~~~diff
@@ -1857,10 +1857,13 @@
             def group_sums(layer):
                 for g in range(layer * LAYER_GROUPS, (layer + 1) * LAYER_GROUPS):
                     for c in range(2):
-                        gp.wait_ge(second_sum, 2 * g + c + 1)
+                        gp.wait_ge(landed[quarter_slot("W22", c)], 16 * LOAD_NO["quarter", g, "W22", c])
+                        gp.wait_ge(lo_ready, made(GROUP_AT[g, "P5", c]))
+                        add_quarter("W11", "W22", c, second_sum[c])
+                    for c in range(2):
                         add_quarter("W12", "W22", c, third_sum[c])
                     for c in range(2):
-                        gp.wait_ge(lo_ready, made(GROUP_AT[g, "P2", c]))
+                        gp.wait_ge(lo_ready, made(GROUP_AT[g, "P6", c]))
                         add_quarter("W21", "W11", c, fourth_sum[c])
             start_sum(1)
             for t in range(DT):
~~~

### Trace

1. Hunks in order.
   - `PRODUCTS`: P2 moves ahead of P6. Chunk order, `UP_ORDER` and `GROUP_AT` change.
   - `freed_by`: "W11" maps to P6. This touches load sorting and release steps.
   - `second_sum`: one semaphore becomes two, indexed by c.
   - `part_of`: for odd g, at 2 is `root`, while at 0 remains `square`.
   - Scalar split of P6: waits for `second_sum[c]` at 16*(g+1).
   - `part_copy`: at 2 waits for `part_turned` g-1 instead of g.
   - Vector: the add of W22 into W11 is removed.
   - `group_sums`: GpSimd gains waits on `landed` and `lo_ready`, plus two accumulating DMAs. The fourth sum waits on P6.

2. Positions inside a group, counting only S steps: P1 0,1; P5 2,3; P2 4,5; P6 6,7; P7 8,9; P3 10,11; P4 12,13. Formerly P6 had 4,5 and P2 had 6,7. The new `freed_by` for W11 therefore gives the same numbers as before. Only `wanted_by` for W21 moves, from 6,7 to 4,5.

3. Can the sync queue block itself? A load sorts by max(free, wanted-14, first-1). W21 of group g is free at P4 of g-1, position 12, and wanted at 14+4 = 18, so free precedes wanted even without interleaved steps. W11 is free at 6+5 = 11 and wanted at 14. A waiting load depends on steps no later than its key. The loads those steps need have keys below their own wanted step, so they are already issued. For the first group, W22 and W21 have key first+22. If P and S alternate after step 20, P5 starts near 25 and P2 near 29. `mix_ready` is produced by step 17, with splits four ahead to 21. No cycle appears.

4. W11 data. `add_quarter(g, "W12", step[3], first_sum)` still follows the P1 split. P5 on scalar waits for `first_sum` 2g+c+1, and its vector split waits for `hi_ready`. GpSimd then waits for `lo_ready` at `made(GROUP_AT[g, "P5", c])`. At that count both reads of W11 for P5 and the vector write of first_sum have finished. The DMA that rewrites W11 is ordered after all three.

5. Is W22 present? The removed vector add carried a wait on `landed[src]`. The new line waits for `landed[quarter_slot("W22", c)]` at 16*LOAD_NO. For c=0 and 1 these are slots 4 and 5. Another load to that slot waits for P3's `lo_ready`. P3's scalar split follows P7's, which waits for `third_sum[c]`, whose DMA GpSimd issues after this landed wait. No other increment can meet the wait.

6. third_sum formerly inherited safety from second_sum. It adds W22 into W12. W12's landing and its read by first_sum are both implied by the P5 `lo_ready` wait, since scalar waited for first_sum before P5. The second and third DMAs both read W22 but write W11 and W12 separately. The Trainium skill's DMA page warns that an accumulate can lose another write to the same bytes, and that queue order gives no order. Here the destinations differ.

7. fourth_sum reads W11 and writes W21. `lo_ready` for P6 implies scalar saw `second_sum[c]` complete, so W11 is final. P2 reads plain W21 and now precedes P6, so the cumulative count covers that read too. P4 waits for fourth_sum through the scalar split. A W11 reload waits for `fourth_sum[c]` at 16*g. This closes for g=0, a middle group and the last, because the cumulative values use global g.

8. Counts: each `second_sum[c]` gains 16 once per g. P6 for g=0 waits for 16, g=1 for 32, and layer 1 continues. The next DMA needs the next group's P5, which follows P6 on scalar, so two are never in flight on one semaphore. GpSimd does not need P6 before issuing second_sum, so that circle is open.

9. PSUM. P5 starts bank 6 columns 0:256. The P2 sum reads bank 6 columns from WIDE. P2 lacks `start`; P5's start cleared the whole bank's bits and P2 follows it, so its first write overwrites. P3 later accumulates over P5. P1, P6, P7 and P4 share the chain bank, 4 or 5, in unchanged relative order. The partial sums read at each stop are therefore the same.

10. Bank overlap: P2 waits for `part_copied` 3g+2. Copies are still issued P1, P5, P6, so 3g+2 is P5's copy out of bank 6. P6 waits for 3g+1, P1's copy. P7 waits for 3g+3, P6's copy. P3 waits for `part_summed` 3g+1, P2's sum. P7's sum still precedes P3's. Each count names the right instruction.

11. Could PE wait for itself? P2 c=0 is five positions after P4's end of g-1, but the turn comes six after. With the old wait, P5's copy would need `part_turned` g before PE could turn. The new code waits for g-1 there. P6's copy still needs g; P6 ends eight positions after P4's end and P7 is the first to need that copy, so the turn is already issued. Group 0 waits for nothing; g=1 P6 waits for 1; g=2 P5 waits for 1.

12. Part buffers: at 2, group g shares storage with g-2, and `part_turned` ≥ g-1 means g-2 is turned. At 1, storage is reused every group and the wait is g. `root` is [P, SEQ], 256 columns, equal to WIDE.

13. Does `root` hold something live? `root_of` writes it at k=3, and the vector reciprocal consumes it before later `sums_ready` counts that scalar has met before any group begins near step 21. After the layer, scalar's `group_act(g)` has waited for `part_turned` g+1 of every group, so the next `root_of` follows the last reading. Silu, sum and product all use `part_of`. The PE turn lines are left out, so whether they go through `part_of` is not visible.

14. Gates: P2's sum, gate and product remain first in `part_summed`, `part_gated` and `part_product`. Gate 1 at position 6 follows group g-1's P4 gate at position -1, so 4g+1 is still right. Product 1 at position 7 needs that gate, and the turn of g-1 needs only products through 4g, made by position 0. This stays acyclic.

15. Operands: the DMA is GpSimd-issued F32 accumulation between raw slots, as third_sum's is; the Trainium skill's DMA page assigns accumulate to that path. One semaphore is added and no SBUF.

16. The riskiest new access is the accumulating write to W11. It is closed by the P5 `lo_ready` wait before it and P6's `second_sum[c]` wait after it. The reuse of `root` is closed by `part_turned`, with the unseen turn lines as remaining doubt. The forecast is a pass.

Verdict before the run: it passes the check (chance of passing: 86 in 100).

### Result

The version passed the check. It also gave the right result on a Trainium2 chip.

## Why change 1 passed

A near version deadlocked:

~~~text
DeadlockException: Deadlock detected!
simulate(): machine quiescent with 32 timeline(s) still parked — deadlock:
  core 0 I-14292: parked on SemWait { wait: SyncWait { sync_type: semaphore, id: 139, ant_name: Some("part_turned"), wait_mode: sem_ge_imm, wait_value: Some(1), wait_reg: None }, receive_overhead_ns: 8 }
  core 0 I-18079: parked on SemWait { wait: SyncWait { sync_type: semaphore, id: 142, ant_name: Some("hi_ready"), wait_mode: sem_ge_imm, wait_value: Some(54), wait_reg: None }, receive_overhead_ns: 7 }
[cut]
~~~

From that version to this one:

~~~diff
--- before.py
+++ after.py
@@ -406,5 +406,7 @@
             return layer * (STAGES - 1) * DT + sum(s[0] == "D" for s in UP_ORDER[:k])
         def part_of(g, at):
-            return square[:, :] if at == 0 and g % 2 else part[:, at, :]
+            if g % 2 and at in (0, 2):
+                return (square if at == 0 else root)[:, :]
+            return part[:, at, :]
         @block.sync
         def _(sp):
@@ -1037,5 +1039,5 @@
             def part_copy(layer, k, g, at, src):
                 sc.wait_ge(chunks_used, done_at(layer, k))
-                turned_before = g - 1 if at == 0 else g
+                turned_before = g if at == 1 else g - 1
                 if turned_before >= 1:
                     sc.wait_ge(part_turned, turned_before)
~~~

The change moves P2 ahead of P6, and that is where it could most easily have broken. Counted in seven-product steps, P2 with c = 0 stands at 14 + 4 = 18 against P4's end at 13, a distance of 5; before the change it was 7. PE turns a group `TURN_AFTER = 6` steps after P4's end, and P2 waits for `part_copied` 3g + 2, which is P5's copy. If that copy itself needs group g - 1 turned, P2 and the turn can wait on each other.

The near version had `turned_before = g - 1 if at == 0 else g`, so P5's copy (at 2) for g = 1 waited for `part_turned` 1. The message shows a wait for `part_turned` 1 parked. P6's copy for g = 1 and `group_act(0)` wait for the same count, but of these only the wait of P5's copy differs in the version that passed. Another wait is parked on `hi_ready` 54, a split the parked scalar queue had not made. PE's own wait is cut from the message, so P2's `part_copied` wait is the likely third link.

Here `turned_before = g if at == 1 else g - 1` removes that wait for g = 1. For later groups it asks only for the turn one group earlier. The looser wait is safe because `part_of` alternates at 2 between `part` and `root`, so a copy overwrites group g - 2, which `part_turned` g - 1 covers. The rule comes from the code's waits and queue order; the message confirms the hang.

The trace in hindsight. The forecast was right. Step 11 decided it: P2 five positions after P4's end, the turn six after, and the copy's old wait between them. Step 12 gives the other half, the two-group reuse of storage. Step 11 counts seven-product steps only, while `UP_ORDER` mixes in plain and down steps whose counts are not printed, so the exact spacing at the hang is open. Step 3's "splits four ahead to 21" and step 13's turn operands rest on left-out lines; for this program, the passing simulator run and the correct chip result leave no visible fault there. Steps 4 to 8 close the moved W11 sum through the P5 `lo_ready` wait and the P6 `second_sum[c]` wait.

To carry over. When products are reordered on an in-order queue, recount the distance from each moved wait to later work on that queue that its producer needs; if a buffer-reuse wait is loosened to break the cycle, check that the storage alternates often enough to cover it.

══════════════════════════════

TASK BRIEF
All lines in the data above from the one with "and release steps." through the one with "waits on P6." must be repeated exactly, and no others.

REPLY
   - `freed_by`: "W11" maps to P6. This touches load sorting and release steps.
   - `second_sum`: one semaphore becomes two, indexed by c.
   - `part_of`: for odd g, at 2 is `root`, while at 0 remains `square`.
   - Scalar split of P6: waits for `second_sum[c]` at 16*(g+1).
   - `part_copy`: at 2 waits for `part_turned` g-1 instead of g.
   - Vector: the add of W22 into W11 is removed.
   - `group_sums`: GpSimd gains waits on `landed` and `lo_ready`, plus two accumulating DMAs. The fourth sum waits on P6.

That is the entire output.